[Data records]

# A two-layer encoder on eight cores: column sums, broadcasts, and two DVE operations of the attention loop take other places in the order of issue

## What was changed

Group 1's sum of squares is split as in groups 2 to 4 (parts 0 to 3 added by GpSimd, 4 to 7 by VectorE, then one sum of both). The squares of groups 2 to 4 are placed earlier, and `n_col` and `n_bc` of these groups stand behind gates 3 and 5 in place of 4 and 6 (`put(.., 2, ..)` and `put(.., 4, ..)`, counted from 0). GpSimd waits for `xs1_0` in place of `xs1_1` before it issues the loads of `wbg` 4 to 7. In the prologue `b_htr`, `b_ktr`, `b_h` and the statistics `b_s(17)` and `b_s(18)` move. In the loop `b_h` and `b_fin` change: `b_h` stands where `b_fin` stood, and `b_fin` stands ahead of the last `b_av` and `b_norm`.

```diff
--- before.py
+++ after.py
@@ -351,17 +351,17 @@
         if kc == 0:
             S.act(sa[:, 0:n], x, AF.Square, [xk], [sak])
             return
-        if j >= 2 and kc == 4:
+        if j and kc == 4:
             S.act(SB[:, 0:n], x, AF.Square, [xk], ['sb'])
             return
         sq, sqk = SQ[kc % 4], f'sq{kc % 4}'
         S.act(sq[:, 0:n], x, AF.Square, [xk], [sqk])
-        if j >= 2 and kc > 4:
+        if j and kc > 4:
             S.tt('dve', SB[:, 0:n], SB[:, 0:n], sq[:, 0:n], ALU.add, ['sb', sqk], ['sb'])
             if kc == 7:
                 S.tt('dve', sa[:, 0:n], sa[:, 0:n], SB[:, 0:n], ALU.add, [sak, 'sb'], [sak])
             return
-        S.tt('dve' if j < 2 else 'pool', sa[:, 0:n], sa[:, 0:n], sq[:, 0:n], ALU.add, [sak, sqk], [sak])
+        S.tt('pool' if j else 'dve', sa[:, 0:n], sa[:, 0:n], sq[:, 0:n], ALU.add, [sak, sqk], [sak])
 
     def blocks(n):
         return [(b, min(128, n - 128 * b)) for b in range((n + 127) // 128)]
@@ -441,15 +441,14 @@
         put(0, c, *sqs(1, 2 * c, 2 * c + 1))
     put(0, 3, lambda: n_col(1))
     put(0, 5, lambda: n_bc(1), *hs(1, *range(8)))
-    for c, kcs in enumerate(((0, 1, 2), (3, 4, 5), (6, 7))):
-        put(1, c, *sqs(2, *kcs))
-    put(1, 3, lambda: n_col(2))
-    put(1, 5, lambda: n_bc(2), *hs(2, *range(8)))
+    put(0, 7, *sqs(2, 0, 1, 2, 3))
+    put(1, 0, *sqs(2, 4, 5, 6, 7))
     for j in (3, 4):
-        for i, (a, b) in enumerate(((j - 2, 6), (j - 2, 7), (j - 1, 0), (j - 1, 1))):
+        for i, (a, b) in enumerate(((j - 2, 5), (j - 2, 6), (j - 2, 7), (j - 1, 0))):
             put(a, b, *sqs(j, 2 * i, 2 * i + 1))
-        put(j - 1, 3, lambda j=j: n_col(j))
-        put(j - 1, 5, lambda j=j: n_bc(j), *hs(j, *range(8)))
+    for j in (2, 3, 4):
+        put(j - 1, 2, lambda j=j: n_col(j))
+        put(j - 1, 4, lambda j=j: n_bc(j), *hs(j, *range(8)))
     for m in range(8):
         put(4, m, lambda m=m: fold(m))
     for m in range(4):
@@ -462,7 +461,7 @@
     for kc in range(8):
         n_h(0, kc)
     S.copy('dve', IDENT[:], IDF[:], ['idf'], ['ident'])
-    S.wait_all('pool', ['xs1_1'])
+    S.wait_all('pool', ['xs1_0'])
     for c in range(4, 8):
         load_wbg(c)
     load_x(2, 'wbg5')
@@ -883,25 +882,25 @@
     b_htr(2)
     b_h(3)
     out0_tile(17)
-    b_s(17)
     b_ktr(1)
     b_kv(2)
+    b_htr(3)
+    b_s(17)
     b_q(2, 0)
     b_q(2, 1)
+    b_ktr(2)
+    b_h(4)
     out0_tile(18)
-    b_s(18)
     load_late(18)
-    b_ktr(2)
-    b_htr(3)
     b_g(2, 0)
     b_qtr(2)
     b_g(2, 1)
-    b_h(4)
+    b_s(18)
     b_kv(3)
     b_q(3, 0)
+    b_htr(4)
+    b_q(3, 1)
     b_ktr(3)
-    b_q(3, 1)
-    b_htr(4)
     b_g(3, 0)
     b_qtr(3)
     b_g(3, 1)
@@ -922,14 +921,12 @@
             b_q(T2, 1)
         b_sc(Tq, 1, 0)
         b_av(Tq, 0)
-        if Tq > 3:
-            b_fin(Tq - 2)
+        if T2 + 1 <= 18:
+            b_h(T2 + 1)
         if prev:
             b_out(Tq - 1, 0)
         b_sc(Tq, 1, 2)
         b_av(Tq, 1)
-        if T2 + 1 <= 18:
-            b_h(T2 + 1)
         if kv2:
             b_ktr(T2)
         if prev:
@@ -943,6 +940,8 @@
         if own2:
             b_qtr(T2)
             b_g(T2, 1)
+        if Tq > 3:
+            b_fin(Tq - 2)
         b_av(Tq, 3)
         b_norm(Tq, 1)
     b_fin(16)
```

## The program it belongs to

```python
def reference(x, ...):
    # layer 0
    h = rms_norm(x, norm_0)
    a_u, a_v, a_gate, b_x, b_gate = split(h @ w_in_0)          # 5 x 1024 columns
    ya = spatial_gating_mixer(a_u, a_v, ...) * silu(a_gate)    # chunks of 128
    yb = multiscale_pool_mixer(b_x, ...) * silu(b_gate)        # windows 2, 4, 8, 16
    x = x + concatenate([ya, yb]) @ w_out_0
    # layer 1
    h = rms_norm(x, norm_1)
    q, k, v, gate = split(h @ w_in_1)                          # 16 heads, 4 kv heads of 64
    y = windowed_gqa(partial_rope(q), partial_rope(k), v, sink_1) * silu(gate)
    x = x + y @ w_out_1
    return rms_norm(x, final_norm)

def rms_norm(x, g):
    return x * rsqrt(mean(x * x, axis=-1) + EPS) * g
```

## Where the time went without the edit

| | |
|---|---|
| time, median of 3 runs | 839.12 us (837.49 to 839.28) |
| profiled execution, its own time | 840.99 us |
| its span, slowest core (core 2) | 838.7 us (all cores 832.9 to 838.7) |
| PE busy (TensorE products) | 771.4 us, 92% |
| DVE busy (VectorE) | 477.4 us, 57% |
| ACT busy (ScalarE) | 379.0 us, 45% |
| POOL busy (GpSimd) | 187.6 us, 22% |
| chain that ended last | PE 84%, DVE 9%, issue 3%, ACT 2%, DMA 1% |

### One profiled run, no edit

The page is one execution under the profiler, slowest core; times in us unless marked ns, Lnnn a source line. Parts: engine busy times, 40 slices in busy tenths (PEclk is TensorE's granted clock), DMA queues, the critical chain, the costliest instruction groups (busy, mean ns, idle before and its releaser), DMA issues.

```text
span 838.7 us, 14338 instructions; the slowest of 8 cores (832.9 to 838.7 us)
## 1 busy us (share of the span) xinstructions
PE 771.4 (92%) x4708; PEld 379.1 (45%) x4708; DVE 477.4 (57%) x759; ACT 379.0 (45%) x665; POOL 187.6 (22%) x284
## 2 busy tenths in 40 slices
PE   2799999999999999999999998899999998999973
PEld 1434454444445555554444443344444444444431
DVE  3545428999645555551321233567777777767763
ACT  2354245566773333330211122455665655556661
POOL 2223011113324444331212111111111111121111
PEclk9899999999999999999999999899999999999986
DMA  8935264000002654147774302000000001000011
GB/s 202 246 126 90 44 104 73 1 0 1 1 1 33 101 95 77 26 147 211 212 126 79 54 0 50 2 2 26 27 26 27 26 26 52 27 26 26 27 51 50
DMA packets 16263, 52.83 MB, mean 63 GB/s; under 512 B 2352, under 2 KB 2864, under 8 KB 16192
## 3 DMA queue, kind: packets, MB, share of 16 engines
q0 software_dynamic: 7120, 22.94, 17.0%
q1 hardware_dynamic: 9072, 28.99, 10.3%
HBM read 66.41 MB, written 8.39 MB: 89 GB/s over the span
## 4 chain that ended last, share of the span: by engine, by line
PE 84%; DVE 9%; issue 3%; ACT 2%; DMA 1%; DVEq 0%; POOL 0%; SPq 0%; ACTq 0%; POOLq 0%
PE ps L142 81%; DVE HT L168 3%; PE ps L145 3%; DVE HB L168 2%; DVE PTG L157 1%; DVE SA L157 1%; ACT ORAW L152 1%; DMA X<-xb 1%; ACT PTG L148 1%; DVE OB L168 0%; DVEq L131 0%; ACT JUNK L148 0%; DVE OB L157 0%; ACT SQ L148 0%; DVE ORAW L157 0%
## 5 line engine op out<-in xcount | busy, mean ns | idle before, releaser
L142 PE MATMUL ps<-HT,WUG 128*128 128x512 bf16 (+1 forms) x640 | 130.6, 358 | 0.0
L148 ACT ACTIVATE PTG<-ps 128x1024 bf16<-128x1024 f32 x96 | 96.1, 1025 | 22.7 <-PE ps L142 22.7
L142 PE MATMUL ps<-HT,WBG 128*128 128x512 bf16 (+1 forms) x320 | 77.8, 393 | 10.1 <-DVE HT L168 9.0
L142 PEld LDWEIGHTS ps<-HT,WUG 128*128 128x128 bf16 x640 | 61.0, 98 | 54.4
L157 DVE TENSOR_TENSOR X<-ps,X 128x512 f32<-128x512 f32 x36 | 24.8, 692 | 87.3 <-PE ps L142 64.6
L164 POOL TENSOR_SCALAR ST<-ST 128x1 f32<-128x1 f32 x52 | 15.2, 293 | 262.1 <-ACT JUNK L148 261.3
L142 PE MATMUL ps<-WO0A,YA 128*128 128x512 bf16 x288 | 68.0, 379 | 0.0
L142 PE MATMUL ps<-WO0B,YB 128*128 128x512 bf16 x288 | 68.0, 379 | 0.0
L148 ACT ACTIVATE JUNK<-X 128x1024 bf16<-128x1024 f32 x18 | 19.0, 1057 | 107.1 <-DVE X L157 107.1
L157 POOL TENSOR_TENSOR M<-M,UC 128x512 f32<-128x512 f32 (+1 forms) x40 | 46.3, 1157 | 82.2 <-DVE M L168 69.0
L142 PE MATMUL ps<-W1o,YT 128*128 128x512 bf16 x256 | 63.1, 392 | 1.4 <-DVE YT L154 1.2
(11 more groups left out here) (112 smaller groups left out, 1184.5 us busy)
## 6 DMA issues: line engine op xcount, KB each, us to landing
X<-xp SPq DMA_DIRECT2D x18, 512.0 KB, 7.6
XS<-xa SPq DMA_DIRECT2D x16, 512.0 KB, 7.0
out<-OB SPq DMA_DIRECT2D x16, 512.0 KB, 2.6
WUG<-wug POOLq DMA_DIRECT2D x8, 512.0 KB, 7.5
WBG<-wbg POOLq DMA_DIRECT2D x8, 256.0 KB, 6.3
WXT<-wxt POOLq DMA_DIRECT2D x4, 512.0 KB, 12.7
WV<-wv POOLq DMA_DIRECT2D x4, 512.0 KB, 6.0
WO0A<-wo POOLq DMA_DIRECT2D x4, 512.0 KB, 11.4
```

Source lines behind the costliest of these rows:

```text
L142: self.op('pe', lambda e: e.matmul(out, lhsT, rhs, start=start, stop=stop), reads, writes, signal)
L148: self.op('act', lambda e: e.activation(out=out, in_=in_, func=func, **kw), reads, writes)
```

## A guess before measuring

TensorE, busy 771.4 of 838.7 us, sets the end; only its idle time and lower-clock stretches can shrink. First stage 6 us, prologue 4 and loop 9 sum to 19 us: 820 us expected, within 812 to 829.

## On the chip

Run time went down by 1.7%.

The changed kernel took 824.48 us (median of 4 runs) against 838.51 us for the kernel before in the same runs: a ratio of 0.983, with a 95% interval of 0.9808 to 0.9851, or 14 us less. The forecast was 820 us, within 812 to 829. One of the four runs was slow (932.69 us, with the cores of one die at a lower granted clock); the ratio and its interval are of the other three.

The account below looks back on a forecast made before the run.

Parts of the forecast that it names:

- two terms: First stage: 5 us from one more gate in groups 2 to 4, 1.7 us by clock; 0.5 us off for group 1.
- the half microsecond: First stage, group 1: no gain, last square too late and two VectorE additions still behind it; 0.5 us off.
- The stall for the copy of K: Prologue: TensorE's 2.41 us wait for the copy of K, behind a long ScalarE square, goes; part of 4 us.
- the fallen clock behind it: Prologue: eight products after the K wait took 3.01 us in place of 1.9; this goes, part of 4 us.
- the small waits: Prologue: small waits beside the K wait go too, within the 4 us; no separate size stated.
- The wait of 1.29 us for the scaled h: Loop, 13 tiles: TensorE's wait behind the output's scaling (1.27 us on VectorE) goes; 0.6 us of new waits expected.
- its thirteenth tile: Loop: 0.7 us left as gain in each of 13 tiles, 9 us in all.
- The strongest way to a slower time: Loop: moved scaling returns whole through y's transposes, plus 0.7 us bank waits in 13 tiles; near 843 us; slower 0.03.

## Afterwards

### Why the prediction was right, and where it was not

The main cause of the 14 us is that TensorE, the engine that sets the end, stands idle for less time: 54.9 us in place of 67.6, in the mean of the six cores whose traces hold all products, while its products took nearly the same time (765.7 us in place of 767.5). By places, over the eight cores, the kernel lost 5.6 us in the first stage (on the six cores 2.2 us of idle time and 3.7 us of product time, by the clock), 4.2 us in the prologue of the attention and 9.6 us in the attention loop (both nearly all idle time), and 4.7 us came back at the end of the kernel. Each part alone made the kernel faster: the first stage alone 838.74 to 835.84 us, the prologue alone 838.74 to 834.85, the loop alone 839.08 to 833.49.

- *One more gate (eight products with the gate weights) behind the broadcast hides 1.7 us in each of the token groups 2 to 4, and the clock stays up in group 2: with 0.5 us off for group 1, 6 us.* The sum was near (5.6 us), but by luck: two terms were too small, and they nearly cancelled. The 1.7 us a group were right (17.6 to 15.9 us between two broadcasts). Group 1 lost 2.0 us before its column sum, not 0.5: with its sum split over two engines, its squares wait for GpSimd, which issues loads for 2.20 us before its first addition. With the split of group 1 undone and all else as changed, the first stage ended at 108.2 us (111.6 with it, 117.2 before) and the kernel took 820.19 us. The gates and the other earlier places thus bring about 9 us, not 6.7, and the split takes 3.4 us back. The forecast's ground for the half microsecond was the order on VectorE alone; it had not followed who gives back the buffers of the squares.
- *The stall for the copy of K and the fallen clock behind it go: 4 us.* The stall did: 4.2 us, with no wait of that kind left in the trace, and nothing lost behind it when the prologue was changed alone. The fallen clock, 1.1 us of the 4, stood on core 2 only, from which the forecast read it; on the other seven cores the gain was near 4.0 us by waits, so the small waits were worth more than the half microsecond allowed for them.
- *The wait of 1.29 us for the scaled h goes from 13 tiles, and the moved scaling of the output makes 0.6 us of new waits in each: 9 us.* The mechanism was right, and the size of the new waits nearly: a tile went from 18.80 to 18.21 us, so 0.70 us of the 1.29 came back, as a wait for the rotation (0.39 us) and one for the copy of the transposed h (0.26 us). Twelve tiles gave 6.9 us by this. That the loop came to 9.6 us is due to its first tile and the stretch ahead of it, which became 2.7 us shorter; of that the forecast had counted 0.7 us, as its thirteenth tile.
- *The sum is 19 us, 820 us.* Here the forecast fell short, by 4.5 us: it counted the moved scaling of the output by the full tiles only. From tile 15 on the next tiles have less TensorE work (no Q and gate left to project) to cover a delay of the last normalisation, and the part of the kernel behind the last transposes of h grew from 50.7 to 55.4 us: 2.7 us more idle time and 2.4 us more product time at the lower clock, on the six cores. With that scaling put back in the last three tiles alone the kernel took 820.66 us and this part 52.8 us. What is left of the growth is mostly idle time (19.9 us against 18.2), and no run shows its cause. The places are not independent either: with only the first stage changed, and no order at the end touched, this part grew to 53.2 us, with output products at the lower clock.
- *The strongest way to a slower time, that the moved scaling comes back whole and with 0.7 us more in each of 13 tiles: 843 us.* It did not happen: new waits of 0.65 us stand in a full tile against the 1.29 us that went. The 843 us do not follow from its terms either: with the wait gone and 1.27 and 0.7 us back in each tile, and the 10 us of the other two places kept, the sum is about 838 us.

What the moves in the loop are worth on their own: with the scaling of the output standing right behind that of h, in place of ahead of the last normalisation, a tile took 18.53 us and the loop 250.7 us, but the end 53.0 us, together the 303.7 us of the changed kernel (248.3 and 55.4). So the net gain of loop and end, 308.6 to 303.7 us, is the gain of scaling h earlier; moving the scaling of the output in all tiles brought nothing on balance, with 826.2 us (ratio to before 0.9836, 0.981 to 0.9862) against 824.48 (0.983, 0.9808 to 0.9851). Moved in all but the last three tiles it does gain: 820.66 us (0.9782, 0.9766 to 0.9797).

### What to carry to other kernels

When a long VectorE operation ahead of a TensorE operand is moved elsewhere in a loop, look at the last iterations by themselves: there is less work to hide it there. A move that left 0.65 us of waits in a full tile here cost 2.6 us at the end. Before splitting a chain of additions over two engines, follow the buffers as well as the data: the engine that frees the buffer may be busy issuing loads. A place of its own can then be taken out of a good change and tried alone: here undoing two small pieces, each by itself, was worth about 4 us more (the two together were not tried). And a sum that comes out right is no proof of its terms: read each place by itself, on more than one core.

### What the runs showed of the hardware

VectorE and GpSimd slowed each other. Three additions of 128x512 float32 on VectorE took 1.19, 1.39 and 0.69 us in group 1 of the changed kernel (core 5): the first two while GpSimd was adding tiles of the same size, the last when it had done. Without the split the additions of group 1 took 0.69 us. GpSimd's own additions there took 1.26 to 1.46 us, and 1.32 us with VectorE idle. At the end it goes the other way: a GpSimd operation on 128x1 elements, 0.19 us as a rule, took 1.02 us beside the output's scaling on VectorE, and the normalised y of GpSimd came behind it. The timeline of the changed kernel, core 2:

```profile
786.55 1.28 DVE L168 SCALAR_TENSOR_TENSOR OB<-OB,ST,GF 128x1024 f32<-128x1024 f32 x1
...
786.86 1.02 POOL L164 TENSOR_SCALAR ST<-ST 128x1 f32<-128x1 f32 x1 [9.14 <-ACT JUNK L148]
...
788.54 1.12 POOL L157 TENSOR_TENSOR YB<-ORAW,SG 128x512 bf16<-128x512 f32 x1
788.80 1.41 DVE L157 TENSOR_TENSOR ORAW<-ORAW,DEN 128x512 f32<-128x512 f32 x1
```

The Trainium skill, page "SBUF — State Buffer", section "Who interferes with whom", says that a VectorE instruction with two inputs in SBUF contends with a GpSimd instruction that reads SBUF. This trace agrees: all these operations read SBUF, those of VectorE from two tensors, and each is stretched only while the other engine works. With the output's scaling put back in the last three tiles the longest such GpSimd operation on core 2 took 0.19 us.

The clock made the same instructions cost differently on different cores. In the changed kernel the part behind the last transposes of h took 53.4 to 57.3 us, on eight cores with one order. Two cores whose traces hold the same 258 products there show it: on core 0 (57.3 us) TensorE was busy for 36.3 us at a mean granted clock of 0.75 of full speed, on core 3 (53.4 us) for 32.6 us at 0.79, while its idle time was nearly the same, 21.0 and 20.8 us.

Exercise directions - The records are given above. Copy each line in them that holds "together".

Result of this exercise -
What the moves in the loop are worth on their own: with the scaling of the output standing right behind that of h, in place of ahead of the last normalisation, a tile took 18.53 us and the loop 250.7 us, but the end 53.0 us, together the 303.7 us of the changed kernel (248.3 and 55.4). So the net gain of loop and end, 308.6 to 303.7 us, is the gain of scaling h earlier; moving the scaling of the output in all tiles brought nothing on balance, with 826.2 us (ratio to before 0.9836, 0.981 to 0.9862) against 824.48 (0.983, 0.9808 to 0.9851). Moved in all but the last three tiles it does gain: 820.66 us (0.9782, 0.9766 to 0.9797).
When a long VectorE operation ahead of a TensorE operand is moved elsewhere in a loop, look at the last iterations by themselves: there is less work to hide it there. A move that left 0.65 us of waits in a full tile here cost 2.6 us at the end. Before splitting a chain of additions over two engines, follow the buffers as well as the data: the engine that frees the buffer may be busy issuing loads. A place of its own can then be taken out of a good change and tried alone: here undoing two small pieces, each by itself, was worth about 4 us more (the two together were not tried). And a sum that comes out right is no proof of its terms: read each place by itself, on more than one core.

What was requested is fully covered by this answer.